◆ **Problem details**
Work through the records that follow and return each line containing the word "split".
(Beginning of Records supplied)
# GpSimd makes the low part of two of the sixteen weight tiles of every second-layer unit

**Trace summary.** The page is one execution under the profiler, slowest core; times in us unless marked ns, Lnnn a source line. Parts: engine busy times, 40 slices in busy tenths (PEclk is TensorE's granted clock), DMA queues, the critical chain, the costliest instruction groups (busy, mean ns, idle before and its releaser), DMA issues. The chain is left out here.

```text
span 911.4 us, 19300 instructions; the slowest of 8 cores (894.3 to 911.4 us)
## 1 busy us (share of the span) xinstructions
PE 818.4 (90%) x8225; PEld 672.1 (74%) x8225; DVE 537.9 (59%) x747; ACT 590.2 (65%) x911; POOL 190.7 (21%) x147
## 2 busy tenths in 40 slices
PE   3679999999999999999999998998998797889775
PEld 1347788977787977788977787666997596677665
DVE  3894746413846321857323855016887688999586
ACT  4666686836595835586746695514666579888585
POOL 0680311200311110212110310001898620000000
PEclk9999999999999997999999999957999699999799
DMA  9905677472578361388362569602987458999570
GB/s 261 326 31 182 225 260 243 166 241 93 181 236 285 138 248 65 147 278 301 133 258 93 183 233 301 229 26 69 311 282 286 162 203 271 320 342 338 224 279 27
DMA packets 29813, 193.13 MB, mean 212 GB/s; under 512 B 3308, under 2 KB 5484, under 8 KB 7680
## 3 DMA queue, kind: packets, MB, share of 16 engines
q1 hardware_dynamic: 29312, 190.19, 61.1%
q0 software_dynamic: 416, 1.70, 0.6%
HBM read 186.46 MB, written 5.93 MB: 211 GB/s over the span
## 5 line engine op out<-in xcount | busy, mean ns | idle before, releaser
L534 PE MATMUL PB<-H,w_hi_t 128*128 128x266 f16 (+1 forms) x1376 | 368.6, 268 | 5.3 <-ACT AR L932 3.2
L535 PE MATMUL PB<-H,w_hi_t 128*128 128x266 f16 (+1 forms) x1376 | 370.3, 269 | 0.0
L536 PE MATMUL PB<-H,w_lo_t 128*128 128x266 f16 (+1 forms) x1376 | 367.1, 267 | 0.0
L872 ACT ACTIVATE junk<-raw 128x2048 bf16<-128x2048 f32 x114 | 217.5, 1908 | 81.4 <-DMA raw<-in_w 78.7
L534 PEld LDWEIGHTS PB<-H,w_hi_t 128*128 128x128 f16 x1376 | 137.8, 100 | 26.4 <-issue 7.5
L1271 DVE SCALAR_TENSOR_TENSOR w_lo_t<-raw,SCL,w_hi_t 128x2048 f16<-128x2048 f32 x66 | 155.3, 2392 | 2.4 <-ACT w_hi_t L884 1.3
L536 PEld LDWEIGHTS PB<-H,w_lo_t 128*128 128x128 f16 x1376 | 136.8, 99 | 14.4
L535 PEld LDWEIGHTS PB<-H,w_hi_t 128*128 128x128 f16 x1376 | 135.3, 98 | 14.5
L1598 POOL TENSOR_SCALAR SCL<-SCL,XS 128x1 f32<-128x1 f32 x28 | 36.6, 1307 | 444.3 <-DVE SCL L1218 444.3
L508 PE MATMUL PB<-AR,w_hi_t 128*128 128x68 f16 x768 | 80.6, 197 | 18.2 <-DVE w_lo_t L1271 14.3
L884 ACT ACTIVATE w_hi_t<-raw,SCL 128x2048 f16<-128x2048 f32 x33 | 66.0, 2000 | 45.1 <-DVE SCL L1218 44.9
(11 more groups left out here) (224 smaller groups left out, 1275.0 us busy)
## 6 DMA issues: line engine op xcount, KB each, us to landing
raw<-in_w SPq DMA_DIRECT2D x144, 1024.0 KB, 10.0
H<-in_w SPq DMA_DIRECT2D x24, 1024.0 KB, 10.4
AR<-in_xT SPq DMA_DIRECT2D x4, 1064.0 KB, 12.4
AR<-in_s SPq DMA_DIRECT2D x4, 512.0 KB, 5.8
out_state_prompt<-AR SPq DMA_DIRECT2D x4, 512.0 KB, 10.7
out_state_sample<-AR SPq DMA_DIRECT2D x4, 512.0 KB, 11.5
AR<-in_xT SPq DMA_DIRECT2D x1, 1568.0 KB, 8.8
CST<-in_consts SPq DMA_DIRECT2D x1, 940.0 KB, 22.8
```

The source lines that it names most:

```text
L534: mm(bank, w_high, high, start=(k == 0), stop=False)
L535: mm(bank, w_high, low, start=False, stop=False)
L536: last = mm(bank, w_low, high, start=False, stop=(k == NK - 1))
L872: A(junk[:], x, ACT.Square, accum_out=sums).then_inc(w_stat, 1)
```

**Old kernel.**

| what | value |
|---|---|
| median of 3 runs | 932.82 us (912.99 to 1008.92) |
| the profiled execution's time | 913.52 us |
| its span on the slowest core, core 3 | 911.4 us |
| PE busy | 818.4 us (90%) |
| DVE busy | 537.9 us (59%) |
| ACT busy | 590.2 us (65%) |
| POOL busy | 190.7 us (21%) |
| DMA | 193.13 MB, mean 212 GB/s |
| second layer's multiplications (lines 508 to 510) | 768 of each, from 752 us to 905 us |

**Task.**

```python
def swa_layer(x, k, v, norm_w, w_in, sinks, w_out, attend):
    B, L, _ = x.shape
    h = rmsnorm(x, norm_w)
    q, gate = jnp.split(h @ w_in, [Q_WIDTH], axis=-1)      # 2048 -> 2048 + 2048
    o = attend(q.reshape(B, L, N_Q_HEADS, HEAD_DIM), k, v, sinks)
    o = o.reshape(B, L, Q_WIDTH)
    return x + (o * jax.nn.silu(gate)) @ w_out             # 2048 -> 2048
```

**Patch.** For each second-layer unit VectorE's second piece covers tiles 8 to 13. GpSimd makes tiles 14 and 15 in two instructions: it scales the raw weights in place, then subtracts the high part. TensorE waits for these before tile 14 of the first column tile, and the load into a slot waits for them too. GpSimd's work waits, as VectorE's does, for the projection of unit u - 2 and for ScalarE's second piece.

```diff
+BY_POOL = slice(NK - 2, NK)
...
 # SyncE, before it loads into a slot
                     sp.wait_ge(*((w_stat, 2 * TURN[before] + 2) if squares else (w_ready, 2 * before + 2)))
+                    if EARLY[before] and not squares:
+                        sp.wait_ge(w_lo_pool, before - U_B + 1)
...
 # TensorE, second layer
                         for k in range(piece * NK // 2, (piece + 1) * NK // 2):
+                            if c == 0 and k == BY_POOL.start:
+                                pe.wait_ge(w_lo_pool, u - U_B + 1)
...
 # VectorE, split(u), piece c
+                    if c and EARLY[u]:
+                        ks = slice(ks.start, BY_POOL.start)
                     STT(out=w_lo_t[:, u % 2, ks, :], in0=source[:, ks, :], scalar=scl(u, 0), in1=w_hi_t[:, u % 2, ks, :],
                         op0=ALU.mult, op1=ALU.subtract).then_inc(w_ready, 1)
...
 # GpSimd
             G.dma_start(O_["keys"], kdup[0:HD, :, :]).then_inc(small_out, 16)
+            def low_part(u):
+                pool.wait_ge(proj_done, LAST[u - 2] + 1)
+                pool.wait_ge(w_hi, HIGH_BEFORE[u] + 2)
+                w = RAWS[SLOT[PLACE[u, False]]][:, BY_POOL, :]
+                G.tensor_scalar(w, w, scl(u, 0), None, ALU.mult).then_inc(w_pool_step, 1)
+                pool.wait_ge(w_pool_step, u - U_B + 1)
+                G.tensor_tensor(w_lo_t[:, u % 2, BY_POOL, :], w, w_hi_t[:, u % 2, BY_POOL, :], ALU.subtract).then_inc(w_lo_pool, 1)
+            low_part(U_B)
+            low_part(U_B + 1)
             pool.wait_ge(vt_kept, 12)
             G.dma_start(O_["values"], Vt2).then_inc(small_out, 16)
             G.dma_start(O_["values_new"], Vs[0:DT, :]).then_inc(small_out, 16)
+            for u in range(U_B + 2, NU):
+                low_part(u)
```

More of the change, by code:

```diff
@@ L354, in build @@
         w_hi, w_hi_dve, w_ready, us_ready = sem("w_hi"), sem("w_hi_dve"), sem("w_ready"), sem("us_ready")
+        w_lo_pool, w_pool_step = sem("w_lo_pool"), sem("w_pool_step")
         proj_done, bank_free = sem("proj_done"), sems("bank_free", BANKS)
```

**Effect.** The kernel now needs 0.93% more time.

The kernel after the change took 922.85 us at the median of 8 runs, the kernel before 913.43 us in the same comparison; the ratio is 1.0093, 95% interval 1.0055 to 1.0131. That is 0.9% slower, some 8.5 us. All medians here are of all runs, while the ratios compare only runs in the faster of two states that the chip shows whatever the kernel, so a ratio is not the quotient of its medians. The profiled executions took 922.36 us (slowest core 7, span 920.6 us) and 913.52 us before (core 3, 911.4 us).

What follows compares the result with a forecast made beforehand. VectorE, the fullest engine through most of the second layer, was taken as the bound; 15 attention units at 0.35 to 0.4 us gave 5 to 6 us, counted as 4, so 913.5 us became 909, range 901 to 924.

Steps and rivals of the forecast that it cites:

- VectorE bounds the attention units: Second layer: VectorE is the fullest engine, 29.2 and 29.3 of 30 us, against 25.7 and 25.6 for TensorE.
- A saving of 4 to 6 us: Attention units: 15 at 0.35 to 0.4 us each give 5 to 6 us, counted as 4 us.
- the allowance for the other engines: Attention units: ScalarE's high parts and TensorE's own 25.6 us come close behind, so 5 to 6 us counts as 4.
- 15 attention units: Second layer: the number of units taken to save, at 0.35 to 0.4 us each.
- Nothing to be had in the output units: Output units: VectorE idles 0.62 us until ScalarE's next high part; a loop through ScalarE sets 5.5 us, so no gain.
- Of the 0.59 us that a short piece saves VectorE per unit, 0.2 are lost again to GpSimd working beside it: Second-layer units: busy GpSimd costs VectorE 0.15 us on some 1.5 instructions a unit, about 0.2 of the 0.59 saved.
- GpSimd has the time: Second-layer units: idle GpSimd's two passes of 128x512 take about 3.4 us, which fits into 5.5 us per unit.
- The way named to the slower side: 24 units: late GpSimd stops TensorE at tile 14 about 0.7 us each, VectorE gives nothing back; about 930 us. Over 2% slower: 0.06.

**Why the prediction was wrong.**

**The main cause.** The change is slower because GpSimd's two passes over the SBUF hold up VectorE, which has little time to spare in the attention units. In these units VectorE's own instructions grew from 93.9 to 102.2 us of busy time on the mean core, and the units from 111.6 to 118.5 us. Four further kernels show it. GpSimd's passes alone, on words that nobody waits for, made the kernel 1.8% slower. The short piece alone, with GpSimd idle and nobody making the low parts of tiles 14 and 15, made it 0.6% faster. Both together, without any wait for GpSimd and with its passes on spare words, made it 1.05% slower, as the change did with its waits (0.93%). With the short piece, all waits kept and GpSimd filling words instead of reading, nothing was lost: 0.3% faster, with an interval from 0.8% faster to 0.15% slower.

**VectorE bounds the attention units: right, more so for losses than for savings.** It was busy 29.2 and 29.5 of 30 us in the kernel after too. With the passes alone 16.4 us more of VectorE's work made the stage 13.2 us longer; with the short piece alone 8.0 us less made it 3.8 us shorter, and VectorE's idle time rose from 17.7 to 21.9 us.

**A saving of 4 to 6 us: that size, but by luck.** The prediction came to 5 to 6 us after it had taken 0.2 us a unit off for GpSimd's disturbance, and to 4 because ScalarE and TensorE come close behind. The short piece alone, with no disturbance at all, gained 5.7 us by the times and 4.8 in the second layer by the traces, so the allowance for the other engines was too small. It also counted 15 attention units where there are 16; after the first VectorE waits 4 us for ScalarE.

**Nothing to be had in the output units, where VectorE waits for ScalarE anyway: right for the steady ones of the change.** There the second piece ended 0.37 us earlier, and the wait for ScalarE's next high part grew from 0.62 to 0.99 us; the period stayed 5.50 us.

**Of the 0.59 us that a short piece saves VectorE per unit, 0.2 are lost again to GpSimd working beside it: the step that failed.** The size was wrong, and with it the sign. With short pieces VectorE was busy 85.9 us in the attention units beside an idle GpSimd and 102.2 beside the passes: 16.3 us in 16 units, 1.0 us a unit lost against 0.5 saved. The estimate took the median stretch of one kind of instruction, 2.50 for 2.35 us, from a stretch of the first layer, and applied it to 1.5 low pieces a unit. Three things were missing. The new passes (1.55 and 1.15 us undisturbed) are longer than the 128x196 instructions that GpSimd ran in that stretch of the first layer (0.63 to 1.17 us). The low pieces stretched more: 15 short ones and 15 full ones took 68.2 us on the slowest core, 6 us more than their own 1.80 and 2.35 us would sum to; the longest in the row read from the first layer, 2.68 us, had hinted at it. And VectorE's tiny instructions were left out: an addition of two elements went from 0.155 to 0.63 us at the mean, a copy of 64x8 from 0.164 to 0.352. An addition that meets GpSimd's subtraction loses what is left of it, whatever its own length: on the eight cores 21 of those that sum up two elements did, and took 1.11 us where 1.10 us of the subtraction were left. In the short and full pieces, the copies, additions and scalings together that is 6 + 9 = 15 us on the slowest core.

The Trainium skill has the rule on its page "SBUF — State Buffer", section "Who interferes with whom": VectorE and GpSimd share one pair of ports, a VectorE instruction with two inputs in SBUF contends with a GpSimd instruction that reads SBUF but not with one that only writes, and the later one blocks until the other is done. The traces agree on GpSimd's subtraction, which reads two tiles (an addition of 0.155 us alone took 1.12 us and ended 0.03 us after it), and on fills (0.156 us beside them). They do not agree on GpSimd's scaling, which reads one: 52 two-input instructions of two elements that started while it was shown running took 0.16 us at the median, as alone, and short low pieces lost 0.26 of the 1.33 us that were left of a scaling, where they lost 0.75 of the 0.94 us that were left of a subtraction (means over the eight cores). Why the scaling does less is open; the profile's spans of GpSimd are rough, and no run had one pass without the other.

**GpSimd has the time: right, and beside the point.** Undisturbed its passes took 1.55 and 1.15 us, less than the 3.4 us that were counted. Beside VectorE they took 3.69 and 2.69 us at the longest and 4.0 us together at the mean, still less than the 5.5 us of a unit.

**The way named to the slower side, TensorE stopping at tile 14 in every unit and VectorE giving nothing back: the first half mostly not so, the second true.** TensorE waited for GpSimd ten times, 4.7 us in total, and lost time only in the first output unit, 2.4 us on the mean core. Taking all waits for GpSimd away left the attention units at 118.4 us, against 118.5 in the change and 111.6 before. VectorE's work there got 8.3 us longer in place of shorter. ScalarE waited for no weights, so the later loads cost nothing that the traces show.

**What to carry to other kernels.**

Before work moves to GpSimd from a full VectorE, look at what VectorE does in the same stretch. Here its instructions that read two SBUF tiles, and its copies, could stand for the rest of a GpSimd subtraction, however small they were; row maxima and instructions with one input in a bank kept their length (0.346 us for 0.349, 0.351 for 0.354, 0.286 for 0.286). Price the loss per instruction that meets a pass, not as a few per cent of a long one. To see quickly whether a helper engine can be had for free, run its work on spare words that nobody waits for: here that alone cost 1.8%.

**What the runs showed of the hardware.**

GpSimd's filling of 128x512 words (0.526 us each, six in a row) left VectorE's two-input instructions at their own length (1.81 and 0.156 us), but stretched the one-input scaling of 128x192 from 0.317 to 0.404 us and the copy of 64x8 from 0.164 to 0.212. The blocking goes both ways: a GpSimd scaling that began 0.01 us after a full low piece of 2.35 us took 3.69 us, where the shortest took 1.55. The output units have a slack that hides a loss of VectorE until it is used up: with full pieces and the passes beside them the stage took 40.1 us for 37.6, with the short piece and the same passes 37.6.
(End of Records supplied)
◆ **Worked solution**
    q, gate = jnp.split(h @ w_in, [Q_WIDTH], axis=-1)      # 2048 -> 2048 + 2048
 # VectorE, split(u), piece c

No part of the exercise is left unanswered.